-- Records provided follows --

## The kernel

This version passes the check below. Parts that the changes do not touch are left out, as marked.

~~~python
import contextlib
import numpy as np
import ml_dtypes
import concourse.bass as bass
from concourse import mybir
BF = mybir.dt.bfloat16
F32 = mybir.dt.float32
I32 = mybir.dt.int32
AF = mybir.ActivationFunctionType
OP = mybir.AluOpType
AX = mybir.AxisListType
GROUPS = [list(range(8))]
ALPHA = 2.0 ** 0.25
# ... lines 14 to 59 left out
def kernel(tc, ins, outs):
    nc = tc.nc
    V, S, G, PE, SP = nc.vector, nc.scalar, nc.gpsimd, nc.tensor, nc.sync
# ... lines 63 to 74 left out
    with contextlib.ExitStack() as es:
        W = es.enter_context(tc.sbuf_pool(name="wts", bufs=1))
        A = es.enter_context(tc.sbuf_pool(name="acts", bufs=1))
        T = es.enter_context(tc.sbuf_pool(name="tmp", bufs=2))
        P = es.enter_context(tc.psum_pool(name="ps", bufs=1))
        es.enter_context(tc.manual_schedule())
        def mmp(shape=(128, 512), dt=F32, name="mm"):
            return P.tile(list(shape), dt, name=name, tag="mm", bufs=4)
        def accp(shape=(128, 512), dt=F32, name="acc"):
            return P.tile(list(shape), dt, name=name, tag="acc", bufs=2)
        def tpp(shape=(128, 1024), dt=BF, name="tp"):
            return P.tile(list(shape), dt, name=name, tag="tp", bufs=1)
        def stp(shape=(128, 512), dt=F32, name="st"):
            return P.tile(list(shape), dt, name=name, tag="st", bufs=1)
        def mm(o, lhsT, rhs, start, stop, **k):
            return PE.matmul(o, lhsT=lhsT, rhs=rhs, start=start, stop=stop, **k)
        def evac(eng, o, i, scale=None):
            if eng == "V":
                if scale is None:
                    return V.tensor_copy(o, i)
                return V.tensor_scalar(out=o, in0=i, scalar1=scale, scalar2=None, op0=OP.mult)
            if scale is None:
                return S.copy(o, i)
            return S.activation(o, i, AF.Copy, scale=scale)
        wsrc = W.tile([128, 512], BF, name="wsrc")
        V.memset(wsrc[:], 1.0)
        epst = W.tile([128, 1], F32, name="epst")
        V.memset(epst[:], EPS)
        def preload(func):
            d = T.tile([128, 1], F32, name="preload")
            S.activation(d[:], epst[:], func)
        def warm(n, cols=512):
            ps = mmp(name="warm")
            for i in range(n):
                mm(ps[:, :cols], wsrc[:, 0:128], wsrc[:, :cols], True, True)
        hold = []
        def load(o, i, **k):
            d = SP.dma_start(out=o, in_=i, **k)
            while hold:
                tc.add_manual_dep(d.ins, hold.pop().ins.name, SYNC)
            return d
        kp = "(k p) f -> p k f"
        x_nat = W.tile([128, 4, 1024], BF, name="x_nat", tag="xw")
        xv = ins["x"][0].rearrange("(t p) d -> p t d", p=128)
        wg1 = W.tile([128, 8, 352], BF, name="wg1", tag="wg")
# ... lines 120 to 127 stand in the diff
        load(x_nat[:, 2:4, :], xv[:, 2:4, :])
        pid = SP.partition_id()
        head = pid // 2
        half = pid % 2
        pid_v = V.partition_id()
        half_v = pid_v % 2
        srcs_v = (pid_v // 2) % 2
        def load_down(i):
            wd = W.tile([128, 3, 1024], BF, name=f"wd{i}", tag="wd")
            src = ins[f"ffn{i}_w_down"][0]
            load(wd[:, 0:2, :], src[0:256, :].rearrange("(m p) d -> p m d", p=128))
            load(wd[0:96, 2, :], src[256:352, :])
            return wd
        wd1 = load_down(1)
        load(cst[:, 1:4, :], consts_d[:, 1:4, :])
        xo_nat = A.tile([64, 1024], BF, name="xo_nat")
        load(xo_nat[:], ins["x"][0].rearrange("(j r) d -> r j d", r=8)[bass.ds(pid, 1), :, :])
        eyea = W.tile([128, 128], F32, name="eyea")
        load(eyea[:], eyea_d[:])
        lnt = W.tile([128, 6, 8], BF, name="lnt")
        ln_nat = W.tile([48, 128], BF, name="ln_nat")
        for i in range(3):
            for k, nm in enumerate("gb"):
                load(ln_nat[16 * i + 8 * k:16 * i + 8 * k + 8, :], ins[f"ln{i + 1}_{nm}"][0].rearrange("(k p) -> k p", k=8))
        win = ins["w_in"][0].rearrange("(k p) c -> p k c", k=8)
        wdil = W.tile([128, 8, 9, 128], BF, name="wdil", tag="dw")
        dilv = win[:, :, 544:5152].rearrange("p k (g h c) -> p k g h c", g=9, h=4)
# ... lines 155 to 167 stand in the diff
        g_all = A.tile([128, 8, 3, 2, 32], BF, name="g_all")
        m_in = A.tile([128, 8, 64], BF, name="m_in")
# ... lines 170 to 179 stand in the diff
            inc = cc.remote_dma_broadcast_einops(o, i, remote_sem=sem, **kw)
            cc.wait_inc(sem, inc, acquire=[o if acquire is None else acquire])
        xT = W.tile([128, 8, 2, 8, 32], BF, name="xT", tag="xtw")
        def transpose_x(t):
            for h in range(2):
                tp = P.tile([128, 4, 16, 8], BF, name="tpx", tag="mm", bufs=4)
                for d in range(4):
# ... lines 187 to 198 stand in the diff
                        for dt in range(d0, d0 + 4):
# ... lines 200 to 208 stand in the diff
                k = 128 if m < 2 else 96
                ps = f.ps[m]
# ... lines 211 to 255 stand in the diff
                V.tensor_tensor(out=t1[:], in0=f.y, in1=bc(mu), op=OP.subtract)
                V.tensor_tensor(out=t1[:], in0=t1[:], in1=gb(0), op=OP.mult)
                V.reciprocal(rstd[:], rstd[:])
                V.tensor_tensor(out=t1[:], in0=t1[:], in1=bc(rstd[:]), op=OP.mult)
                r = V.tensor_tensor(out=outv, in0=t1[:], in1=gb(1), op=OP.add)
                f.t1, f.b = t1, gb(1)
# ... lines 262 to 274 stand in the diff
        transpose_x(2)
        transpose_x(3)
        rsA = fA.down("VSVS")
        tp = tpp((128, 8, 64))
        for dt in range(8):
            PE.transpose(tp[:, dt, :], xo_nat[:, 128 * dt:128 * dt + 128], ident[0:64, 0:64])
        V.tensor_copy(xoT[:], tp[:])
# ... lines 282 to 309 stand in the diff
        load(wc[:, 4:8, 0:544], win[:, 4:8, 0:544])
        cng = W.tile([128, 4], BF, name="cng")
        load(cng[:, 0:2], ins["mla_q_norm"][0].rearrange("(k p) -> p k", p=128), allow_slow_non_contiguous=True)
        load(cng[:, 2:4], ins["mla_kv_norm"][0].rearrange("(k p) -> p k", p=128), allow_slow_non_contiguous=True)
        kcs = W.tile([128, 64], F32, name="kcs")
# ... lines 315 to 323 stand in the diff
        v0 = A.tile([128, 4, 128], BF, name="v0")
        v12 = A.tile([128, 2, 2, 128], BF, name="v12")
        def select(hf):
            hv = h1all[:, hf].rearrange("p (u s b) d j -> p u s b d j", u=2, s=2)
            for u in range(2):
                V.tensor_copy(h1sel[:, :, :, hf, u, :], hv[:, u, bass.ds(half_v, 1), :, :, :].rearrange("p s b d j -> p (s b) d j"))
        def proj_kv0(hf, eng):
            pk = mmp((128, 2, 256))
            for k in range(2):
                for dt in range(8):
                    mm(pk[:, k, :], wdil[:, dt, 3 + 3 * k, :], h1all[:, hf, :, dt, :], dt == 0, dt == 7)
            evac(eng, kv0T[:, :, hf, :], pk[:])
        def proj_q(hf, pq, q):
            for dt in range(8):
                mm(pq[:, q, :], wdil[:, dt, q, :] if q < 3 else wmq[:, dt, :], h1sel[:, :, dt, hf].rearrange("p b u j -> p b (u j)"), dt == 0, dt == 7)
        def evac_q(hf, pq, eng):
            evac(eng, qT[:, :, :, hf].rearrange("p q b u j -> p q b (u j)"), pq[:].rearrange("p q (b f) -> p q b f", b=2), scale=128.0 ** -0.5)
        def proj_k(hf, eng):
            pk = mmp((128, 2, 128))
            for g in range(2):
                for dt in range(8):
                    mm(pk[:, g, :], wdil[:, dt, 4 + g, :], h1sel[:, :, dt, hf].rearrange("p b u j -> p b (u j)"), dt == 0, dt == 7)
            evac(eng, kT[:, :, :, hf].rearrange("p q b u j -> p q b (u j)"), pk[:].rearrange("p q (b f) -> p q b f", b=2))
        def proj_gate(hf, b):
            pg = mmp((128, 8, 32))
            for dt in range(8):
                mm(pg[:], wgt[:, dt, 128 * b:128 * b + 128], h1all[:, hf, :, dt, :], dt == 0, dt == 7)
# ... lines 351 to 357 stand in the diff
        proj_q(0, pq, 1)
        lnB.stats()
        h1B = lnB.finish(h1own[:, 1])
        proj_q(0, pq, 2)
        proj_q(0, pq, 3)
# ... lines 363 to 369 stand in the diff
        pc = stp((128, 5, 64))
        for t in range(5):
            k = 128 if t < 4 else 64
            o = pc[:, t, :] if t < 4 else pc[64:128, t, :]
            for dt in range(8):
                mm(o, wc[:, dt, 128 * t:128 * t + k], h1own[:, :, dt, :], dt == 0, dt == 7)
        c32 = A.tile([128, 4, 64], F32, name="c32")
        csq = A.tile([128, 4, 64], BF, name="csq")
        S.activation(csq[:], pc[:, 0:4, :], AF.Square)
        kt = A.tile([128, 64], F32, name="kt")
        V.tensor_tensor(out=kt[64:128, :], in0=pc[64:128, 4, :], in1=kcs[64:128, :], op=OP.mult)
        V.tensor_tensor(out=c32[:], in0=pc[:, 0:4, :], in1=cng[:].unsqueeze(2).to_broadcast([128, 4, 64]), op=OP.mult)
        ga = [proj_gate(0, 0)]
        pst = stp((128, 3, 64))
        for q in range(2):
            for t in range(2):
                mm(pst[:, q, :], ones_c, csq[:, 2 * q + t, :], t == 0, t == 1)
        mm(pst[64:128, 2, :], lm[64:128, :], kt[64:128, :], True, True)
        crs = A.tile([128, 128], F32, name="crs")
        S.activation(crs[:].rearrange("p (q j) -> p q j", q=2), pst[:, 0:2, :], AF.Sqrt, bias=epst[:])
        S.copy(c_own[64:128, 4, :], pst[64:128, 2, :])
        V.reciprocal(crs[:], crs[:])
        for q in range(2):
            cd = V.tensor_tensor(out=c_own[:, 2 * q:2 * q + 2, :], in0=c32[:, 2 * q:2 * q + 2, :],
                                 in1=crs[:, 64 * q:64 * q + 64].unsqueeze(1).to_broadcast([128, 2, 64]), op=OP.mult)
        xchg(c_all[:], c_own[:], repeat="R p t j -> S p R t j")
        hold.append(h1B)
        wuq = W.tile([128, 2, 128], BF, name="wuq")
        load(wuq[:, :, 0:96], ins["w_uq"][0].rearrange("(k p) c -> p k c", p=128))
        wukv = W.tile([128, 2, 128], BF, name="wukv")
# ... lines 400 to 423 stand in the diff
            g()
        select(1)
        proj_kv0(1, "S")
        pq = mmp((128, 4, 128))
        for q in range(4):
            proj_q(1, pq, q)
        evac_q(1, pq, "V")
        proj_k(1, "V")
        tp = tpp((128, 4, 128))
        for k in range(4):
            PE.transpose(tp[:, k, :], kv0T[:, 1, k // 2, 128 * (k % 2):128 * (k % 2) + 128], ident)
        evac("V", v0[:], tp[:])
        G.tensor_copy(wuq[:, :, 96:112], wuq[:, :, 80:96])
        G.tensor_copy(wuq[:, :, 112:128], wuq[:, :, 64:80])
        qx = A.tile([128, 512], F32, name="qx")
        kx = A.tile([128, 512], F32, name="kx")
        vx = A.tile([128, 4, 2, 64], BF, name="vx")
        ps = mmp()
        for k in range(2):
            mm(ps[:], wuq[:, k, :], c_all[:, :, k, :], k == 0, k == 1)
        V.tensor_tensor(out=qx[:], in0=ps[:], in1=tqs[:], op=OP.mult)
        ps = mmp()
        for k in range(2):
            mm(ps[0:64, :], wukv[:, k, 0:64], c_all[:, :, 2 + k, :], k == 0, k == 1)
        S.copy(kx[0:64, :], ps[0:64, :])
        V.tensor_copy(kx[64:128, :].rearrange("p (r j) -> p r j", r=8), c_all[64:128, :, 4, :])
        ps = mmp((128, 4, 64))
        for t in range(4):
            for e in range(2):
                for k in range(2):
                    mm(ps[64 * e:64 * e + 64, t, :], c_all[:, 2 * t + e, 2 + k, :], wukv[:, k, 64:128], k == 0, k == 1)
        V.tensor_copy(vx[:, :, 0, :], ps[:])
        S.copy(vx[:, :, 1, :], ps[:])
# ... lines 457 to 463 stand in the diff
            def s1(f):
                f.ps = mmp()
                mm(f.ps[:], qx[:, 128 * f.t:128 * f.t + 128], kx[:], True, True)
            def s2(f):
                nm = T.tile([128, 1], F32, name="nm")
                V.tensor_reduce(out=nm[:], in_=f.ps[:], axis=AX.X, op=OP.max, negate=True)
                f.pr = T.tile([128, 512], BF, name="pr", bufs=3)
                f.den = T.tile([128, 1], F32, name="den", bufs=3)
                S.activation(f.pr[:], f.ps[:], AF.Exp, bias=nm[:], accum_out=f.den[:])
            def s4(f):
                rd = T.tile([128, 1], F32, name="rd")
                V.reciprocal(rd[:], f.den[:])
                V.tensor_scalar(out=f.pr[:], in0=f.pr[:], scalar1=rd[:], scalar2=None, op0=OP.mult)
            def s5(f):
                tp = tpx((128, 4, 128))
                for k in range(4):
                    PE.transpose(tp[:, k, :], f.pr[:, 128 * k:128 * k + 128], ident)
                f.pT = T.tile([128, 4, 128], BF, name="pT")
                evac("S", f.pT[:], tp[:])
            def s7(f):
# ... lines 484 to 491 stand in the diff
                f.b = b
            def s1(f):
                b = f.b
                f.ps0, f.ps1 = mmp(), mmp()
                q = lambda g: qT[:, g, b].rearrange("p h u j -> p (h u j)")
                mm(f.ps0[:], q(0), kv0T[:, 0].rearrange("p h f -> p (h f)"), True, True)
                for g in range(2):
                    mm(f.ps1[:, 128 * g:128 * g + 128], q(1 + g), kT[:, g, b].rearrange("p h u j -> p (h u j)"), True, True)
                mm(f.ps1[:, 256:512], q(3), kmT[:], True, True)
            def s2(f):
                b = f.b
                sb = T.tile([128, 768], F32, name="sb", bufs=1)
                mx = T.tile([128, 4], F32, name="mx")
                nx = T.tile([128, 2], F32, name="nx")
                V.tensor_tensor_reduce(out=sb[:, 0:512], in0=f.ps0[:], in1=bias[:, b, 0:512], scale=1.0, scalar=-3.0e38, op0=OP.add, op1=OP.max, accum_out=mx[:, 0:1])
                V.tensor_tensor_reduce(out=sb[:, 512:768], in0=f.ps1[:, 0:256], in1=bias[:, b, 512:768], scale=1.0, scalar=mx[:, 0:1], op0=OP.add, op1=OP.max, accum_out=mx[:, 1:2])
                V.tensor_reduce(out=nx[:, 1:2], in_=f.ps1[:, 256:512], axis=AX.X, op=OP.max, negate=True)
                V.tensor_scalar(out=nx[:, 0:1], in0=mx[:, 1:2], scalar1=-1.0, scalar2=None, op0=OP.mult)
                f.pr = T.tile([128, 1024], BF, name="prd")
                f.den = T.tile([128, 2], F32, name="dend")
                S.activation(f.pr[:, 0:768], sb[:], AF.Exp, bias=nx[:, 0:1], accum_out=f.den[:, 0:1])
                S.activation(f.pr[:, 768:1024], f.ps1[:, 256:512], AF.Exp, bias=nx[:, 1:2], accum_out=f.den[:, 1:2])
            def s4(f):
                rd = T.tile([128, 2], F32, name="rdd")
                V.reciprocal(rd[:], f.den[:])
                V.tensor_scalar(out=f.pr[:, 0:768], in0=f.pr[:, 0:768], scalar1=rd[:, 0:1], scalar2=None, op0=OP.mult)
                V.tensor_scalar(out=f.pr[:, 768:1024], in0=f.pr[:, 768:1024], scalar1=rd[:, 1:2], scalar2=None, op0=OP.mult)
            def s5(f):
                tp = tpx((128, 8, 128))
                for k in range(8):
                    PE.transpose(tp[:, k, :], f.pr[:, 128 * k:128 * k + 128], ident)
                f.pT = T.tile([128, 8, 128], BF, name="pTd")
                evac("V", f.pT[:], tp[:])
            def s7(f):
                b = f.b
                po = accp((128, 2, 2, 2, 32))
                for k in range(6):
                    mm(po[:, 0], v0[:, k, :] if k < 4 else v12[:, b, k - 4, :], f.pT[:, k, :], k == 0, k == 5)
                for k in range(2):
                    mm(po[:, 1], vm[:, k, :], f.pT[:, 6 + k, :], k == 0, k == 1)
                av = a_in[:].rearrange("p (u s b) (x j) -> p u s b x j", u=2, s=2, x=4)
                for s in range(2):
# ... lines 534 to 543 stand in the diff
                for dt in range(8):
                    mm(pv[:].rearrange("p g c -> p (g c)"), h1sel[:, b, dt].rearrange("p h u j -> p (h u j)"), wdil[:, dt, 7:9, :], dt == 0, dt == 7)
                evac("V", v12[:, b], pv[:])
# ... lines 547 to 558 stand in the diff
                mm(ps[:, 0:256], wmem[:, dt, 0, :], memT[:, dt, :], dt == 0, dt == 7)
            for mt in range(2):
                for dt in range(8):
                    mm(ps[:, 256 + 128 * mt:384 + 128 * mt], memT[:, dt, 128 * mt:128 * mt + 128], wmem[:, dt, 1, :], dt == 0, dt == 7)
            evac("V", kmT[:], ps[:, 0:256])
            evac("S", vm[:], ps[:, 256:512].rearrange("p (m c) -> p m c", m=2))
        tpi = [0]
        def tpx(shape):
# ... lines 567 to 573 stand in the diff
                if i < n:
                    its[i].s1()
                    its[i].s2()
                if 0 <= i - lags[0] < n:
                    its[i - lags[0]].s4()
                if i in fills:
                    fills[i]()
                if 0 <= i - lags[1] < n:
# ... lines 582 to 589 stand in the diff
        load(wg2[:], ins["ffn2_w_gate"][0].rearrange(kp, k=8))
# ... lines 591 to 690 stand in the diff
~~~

-- Records provided concluded --

Reproduce word for word the material above, beginning with the line that contains "for k, nm in" and ending with the line that contains "k (g h c) -> p".

## Output
            for k, nm in enumerate("gb"):
                load(ln_nat[16 * i + 8 * k:16 * i + 8 * k + 8, :], ins[f"ln{i + 1}_{nm}"][0].rearrange("(k p) -> k p", k=8))
        win = ins["w_in"][0].rearrange("(k p) c -> p k c", k=8)
        wdil = W.tile([128, 8, 9, 128], BF, name="wdil", tag="dw")
        dilv = win[:, :, 544:5152].rearrange("p k (g h c) -> p k g h c", g=9, h=4)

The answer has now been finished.